Required action >> Using the entries that follow, state how many lines contain "version", with no other words.

Data >>
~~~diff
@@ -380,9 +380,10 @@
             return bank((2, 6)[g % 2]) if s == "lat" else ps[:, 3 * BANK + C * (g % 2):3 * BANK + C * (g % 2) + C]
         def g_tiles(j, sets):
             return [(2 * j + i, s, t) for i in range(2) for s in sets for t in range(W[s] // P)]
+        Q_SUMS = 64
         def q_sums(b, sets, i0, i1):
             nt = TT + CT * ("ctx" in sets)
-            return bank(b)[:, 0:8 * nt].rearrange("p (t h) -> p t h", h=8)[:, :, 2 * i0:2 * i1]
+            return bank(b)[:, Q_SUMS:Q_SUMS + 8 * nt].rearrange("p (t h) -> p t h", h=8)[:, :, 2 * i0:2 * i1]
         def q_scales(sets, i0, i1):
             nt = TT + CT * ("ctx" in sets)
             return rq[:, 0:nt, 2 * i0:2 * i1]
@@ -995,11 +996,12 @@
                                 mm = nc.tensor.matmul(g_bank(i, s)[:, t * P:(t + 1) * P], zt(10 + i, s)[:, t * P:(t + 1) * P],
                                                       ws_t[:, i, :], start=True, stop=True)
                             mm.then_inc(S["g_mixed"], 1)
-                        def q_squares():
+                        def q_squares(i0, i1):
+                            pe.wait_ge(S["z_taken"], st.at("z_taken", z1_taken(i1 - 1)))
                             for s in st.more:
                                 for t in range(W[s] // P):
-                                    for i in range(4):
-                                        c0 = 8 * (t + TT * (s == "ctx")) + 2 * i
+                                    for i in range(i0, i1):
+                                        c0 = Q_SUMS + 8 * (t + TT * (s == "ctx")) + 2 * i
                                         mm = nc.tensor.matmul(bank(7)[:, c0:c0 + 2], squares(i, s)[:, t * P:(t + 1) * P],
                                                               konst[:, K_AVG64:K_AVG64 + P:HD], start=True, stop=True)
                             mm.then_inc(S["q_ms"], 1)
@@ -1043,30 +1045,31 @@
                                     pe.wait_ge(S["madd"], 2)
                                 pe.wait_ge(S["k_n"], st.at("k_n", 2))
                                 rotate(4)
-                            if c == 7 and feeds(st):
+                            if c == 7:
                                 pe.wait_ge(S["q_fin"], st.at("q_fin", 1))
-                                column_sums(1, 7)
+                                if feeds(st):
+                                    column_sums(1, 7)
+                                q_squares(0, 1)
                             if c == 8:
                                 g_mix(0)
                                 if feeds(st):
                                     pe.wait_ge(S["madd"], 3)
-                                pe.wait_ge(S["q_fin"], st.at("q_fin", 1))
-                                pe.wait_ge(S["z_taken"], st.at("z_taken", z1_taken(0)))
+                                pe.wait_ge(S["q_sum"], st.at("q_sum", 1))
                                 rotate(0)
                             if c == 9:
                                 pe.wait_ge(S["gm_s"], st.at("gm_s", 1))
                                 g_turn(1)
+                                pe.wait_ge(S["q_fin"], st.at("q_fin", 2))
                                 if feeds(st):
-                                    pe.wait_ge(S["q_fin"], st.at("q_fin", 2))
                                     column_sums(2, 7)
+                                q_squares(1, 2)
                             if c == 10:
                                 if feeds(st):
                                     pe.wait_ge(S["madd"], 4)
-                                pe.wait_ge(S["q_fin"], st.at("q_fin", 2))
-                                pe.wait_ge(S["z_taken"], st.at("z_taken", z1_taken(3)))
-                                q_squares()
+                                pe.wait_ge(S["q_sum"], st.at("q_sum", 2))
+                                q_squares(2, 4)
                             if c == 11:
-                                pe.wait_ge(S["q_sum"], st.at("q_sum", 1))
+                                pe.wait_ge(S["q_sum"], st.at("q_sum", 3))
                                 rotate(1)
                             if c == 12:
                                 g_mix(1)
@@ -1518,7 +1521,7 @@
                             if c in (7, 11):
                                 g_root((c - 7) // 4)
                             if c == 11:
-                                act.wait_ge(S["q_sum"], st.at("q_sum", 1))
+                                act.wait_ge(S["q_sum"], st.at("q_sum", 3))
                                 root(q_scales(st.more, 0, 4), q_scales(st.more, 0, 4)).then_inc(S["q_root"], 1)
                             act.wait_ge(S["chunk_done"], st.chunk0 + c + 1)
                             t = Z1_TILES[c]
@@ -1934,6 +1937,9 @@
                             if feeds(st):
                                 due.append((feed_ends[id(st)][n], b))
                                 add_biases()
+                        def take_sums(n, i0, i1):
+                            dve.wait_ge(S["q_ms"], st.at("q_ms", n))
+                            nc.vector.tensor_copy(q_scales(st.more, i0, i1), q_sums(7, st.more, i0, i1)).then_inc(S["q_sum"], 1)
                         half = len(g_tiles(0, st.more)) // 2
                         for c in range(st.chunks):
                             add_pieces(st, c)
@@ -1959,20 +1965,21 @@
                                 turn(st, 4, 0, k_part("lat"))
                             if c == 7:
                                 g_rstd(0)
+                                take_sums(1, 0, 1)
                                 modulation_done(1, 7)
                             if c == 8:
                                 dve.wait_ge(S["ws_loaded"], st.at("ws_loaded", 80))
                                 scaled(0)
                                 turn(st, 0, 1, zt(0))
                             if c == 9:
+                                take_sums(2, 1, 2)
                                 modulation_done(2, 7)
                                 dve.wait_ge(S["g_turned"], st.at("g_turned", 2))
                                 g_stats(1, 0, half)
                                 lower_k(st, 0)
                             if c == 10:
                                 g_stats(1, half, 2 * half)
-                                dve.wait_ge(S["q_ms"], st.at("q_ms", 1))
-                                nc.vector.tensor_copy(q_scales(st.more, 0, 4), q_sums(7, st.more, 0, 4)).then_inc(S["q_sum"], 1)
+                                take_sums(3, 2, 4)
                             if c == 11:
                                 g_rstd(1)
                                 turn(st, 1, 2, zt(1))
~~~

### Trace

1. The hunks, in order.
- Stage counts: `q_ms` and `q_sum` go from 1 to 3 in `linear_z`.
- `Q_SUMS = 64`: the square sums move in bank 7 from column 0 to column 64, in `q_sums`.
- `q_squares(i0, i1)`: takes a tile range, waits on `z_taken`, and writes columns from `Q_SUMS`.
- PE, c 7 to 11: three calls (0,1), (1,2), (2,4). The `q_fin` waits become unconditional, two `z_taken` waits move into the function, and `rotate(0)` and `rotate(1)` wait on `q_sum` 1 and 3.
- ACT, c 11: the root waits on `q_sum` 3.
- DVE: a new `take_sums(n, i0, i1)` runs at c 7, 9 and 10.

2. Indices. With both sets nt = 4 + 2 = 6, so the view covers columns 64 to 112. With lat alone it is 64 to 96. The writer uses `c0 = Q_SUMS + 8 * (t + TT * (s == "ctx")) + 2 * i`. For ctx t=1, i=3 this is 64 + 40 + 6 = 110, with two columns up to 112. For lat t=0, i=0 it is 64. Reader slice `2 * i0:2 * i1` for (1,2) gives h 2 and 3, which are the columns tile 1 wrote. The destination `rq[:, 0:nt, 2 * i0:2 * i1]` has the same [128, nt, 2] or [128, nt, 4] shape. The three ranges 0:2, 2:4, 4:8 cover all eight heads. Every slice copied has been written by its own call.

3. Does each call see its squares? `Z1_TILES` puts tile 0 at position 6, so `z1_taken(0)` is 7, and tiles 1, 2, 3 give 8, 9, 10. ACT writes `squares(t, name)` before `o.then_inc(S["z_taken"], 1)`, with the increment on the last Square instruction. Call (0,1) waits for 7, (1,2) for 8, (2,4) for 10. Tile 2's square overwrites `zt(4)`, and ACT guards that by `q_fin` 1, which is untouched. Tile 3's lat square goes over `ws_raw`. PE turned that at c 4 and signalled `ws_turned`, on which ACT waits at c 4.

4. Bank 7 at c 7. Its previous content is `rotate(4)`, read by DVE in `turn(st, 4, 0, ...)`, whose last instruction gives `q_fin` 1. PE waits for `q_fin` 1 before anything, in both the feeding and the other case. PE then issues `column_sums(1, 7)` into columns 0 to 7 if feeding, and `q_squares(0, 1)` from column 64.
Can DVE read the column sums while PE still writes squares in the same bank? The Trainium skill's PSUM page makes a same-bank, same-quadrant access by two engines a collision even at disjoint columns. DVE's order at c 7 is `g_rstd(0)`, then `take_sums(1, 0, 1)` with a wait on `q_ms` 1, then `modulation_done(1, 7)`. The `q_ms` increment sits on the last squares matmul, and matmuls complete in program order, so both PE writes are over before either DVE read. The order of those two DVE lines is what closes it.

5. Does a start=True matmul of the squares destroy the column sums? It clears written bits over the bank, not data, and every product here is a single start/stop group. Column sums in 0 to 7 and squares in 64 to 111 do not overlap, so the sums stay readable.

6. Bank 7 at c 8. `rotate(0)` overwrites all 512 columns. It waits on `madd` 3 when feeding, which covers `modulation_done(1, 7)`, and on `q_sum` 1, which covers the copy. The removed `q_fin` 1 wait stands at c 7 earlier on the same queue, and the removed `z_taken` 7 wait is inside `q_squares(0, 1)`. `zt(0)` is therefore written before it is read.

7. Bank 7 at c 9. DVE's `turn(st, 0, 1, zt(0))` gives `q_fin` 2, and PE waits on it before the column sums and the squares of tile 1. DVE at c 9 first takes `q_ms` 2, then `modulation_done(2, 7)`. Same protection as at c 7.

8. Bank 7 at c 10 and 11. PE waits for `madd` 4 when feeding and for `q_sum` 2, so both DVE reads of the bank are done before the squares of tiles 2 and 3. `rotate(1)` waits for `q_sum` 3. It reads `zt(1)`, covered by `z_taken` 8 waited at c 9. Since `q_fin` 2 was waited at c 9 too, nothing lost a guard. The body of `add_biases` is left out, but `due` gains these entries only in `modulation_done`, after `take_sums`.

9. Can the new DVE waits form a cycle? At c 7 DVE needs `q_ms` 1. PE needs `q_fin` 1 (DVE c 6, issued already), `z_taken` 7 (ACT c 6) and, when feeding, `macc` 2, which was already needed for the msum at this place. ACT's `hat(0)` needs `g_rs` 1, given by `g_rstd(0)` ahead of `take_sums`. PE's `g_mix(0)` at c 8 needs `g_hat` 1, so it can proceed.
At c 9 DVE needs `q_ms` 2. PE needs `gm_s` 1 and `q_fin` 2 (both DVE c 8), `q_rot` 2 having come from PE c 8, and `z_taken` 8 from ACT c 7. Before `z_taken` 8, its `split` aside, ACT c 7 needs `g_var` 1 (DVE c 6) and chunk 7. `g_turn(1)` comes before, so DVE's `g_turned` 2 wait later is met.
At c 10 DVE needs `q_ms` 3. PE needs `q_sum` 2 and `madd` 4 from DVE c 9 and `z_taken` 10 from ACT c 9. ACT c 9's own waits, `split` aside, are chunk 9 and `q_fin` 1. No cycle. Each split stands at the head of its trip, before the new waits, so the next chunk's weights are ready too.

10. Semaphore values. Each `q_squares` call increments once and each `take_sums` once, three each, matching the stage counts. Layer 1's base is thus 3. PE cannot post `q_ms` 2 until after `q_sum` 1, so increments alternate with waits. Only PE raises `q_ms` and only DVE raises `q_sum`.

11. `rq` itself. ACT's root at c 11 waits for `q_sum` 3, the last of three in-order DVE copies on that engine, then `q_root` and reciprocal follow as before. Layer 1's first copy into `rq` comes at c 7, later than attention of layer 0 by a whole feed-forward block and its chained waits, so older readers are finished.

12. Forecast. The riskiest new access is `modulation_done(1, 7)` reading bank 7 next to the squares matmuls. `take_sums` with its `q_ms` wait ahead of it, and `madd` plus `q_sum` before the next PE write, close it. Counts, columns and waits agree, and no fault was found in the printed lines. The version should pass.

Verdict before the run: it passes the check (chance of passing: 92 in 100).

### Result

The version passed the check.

Result of this exercise >> 2